## [Goal of the exercise]
For this exercise, report every line of the material that includes "passed".

· · · · ·

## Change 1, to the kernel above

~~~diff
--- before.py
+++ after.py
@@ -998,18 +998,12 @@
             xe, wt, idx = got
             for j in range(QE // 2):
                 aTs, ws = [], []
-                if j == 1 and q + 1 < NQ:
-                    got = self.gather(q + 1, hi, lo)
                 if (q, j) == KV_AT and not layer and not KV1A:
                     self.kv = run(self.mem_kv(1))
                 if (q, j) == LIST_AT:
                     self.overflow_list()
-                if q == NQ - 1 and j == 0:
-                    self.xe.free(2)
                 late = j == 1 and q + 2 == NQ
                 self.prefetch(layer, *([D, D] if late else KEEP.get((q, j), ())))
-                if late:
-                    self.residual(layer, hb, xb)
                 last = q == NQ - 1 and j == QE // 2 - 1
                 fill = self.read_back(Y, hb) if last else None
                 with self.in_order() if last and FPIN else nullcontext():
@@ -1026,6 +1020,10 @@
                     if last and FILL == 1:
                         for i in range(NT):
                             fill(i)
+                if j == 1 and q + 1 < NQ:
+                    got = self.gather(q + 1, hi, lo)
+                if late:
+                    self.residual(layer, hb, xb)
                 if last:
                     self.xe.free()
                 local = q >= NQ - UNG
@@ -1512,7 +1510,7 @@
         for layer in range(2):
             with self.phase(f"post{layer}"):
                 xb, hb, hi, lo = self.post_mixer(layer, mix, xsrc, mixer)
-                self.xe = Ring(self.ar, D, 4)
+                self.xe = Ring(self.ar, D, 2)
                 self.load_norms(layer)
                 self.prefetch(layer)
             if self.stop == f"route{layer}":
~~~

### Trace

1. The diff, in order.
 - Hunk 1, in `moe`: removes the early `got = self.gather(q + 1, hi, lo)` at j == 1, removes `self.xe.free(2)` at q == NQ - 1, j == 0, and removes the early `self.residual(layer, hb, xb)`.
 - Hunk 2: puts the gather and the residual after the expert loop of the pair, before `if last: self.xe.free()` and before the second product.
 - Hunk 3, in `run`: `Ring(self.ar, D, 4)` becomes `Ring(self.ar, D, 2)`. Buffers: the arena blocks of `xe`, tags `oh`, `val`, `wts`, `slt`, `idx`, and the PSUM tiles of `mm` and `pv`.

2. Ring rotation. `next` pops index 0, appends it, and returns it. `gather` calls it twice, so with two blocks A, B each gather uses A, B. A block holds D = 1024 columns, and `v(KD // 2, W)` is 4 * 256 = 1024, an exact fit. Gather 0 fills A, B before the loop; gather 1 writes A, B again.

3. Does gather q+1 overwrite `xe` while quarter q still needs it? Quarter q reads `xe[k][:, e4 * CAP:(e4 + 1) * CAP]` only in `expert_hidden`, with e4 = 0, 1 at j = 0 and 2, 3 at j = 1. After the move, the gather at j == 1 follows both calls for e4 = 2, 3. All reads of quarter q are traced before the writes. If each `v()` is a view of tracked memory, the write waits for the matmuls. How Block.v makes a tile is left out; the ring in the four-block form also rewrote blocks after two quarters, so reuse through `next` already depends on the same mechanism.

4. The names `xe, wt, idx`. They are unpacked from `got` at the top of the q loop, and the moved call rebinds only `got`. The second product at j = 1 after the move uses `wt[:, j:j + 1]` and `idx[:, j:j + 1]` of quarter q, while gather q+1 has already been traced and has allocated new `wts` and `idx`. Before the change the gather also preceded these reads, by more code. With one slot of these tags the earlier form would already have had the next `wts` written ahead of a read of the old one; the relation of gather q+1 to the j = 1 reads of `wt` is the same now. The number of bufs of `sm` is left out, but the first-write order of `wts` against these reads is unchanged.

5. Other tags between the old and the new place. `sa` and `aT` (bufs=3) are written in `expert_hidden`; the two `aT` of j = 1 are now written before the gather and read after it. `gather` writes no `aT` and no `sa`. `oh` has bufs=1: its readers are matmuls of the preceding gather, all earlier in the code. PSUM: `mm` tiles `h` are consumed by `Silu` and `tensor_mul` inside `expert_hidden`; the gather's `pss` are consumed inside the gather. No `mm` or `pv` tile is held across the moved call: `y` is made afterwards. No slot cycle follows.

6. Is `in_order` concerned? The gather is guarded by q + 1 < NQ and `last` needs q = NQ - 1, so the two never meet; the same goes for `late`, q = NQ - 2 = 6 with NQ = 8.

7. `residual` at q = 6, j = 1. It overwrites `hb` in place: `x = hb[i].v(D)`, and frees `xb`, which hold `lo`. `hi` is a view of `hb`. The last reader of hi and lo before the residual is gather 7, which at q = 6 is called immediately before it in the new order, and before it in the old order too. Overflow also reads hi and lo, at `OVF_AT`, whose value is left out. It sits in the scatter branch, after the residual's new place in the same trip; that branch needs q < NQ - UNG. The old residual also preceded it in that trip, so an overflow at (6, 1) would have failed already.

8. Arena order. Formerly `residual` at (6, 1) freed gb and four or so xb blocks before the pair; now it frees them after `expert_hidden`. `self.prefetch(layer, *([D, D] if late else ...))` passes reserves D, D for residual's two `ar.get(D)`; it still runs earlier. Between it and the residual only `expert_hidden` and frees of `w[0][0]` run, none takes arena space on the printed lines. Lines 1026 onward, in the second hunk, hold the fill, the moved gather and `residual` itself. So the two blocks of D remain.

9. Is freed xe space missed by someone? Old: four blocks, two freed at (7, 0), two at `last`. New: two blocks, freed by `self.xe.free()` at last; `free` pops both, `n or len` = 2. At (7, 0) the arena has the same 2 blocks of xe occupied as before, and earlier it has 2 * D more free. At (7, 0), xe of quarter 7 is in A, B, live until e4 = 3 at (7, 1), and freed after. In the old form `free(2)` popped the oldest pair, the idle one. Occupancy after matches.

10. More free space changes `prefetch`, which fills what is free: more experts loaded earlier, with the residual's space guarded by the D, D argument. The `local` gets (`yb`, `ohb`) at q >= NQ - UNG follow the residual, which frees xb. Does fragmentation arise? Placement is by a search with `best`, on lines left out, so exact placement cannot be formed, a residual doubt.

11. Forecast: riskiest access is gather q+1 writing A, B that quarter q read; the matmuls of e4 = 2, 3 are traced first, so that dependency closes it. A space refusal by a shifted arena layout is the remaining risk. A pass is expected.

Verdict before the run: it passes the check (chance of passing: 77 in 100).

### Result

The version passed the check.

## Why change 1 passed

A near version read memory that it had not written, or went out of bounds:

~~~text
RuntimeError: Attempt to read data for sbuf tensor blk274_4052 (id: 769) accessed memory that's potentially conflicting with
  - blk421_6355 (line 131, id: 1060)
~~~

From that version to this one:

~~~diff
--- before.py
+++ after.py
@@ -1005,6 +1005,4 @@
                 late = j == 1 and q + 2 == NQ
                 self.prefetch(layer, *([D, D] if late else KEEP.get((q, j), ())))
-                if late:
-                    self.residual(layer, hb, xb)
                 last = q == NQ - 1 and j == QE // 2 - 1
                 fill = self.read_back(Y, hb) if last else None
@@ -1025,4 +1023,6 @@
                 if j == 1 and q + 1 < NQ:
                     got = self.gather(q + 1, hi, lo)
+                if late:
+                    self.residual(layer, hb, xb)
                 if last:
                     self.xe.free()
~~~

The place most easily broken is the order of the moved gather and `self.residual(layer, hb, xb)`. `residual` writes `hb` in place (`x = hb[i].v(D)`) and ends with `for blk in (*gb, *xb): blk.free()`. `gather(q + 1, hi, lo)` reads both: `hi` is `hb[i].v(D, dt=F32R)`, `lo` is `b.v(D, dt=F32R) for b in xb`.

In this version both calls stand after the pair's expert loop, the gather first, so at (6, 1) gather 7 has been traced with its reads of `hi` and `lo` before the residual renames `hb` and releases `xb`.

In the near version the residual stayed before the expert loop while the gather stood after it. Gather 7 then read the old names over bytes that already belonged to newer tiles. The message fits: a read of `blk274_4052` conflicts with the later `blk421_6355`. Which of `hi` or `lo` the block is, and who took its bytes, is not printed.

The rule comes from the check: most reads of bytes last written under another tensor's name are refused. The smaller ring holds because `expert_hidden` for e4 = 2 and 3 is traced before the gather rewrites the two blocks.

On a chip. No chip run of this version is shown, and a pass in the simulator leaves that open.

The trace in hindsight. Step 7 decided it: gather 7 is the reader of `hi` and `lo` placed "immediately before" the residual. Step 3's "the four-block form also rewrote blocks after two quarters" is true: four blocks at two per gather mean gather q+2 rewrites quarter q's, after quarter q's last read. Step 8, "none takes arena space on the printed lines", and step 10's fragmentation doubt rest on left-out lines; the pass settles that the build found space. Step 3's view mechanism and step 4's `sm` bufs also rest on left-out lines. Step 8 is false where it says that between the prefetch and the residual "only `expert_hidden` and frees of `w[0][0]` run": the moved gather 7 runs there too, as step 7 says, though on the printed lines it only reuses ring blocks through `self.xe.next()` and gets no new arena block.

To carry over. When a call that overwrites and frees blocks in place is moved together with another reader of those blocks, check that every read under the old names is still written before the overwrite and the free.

· · · · ·

## [Output]
The version passed the check.
## Why change 1 passed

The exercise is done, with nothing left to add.